(Data entries)
*** Begin section ***
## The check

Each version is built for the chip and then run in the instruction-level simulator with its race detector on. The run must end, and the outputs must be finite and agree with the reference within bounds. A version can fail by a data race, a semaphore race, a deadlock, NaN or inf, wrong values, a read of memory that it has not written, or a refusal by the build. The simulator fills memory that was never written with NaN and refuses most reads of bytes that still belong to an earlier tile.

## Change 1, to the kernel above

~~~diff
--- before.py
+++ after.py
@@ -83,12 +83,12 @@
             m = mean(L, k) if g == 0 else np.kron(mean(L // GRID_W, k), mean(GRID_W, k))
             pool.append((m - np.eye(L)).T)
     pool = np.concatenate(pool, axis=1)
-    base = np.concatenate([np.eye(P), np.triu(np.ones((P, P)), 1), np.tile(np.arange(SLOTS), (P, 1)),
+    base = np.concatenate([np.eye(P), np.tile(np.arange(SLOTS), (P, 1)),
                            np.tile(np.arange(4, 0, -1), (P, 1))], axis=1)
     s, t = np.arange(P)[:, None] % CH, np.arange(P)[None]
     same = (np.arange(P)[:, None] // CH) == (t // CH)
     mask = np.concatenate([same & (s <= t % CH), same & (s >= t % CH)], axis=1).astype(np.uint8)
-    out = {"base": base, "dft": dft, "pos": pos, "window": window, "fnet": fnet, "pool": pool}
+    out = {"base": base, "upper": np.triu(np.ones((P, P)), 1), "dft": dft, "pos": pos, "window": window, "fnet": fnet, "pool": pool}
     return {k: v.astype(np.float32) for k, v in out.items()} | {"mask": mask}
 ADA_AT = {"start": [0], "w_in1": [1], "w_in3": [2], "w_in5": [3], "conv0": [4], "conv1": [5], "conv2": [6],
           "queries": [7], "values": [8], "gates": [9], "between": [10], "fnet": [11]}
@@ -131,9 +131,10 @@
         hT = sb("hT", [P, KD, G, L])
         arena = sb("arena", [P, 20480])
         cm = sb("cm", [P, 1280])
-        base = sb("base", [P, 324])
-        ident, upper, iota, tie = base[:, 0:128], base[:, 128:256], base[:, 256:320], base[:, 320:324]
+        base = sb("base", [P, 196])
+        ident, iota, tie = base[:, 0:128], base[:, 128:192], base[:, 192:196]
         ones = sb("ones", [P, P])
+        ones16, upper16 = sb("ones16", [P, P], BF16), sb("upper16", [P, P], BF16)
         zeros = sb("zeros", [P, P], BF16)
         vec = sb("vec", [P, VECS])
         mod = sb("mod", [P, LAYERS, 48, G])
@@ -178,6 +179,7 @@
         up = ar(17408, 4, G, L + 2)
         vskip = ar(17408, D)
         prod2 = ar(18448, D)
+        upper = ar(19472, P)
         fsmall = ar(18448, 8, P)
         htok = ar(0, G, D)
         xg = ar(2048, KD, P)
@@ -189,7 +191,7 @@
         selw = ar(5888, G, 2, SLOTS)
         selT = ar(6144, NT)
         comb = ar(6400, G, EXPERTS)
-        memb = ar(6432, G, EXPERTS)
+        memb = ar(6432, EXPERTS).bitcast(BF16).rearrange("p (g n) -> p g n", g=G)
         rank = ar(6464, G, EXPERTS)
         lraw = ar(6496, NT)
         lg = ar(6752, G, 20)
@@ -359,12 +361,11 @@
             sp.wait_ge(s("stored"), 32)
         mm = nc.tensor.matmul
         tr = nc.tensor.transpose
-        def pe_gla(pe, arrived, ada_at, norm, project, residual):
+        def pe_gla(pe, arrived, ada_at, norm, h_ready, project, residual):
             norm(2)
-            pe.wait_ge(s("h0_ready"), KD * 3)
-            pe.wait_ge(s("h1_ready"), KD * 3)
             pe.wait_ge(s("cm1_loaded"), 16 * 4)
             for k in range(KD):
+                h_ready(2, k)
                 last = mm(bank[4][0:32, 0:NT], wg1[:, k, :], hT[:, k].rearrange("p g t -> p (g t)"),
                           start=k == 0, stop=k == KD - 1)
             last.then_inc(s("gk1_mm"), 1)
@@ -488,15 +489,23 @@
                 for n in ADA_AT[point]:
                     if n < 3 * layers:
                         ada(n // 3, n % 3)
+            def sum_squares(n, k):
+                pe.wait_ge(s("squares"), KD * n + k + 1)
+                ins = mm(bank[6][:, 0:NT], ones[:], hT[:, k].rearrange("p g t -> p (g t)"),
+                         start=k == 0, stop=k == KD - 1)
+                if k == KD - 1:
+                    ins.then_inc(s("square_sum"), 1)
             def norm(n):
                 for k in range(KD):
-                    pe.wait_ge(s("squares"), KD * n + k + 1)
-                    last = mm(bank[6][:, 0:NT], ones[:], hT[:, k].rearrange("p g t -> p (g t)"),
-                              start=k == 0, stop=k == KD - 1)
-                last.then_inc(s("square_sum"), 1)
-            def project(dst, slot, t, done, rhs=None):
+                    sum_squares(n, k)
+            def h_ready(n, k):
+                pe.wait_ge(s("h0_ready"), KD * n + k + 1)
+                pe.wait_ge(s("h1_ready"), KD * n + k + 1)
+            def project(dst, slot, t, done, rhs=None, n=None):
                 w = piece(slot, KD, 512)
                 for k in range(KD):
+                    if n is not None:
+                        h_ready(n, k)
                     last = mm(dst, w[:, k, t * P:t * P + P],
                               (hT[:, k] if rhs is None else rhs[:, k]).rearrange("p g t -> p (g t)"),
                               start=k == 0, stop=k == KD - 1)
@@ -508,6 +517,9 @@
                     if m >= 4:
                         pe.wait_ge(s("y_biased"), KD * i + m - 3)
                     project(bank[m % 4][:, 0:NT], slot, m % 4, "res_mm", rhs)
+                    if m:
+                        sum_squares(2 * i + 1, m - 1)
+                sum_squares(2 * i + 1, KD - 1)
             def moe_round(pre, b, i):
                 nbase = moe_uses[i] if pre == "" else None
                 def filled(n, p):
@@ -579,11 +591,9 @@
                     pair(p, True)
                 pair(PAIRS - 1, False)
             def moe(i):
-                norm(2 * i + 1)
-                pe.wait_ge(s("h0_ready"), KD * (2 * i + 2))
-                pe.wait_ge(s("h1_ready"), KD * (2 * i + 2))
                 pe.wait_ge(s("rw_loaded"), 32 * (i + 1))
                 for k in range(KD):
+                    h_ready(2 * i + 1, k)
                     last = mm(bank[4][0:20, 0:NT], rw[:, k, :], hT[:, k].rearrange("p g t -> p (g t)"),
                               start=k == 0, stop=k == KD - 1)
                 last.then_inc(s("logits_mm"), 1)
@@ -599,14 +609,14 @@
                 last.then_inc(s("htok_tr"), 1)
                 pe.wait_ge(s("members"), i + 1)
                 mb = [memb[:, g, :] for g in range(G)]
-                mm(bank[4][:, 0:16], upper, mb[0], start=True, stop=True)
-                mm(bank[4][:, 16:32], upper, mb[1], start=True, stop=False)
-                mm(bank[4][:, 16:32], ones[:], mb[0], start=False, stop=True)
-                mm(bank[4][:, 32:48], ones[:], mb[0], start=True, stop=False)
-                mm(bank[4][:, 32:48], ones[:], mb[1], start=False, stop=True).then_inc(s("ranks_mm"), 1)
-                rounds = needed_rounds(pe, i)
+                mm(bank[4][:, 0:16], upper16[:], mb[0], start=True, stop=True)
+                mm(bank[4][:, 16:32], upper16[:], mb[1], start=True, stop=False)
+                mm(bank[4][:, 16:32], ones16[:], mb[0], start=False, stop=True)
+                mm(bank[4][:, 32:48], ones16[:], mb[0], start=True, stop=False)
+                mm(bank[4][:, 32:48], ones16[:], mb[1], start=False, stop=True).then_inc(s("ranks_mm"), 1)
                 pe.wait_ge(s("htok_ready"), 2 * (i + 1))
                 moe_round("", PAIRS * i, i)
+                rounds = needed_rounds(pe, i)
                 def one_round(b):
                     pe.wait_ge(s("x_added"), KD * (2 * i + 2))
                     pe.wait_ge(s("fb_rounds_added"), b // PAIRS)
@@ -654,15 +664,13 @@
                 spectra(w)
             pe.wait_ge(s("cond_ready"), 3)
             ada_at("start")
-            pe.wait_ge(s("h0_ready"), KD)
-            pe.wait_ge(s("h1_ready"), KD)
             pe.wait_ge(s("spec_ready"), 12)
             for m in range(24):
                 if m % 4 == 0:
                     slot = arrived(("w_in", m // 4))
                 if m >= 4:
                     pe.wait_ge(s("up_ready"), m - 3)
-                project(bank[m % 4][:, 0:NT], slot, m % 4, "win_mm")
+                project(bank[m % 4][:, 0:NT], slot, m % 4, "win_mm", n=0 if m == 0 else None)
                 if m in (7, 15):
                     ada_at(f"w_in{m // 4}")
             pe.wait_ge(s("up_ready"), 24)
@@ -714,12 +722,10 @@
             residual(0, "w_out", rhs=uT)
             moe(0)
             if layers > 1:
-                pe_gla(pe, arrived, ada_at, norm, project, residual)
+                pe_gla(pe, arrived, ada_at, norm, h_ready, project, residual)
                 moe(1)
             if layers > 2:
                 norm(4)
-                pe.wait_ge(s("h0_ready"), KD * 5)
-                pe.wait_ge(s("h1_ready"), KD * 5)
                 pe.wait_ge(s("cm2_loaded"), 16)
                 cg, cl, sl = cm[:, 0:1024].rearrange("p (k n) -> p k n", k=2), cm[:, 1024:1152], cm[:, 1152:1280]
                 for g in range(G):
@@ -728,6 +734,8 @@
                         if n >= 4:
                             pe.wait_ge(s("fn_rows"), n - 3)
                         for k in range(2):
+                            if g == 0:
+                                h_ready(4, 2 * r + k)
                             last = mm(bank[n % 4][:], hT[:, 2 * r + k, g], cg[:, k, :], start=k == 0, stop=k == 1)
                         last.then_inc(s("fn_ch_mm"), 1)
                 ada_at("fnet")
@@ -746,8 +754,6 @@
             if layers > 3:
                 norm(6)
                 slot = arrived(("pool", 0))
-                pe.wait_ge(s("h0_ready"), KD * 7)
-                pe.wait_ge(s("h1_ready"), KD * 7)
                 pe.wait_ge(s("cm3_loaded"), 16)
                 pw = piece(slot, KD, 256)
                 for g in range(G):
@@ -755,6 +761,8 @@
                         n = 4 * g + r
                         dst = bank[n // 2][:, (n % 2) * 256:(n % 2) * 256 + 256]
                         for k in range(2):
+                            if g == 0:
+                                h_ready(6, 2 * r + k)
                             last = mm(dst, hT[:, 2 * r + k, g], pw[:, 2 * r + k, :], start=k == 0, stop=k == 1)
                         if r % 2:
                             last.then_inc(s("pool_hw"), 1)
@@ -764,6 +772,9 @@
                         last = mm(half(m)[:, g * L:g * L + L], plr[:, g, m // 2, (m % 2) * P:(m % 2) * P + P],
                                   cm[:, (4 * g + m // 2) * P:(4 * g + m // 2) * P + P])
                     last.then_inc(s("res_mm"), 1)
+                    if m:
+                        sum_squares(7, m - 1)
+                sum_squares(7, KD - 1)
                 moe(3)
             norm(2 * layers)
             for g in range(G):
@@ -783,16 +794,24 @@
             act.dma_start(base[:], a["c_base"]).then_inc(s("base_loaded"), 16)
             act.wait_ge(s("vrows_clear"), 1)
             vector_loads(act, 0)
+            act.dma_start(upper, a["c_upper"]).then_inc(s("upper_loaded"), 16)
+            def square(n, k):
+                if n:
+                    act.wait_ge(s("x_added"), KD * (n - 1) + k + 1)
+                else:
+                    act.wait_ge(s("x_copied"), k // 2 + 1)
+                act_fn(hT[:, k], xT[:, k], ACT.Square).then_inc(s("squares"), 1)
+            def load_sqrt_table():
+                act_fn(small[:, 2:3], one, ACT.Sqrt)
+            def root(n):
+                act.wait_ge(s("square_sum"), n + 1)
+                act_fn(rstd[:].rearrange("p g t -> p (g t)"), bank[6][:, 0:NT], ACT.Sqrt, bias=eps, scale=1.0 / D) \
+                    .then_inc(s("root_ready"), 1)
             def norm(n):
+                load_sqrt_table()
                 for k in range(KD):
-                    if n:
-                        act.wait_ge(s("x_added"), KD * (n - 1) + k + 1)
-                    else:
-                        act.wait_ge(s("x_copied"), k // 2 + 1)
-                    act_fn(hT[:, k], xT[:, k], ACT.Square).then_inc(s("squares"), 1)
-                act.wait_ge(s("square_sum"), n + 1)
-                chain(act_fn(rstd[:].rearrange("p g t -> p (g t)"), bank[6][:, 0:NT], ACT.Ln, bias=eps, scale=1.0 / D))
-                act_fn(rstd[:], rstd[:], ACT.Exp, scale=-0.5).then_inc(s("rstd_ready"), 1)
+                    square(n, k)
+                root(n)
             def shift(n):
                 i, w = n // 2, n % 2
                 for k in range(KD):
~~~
*** End section ***
*** Begin section ***
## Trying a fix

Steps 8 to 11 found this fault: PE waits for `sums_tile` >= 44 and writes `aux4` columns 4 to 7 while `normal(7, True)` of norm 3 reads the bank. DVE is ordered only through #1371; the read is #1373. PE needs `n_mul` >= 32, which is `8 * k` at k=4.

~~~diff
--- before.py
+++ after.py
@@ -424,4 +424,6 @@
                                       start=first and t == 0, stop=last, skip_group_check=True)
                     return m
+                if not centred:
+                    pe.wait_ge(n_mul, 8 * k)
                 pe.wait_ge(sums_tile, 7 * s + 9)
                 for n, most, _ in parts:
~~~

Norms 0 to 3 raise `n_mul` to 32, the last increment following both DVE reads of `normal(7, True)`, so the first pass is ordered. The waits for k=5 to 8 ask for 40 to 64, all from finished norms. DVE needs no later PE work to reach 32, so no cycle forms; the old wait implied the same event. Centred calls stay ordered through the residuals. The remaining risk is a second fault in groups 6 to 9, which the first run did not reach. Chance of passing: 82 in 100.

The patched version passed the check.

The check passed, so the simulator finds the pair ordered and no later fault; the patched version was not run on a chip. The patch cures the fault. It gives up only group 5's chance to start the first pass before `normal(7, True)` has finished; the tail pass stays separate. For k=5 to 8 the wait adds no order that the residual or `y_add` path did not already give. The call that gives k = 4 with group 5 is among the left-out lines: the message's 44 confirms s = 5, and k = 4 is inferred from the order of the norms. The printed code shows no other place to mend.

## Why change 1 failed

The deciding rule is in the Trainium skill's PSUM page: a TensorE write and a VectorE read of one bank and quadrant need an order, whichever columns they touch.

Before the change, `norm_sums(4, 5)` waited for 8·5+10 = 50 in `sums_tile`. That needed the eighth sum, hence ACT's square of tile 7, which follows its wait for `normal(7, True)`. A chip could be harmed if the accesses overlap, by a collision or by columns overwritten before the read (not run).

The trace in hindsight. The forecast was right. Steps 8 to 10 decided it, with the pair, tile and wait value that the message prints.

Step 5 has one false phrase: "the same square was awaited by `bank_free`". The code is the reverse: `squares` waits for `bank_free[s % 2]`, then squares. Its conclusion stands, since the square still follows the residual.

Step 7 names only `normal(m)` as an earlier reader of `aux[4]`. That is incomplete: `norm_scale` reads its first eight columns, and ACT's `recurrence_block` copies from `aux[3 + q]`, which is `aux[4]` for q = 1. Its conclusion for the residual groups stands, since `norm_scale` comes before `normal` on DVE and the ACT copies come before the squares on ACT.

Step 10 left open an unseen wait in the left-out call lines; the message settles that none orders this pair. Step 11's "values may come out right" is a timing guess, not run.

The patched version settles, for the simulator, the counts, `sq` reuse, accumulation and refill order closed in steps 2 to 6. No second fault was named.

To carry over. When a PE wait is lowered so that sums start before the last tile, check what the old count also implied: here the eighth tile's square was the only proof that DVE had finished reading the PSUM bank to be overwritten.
*** End section ***
ABOUT THIS EXERCISE :: Going through the records above, count the lines that hold "SLOTS" and answer with the count alone.

TASK RESPONSE :: 3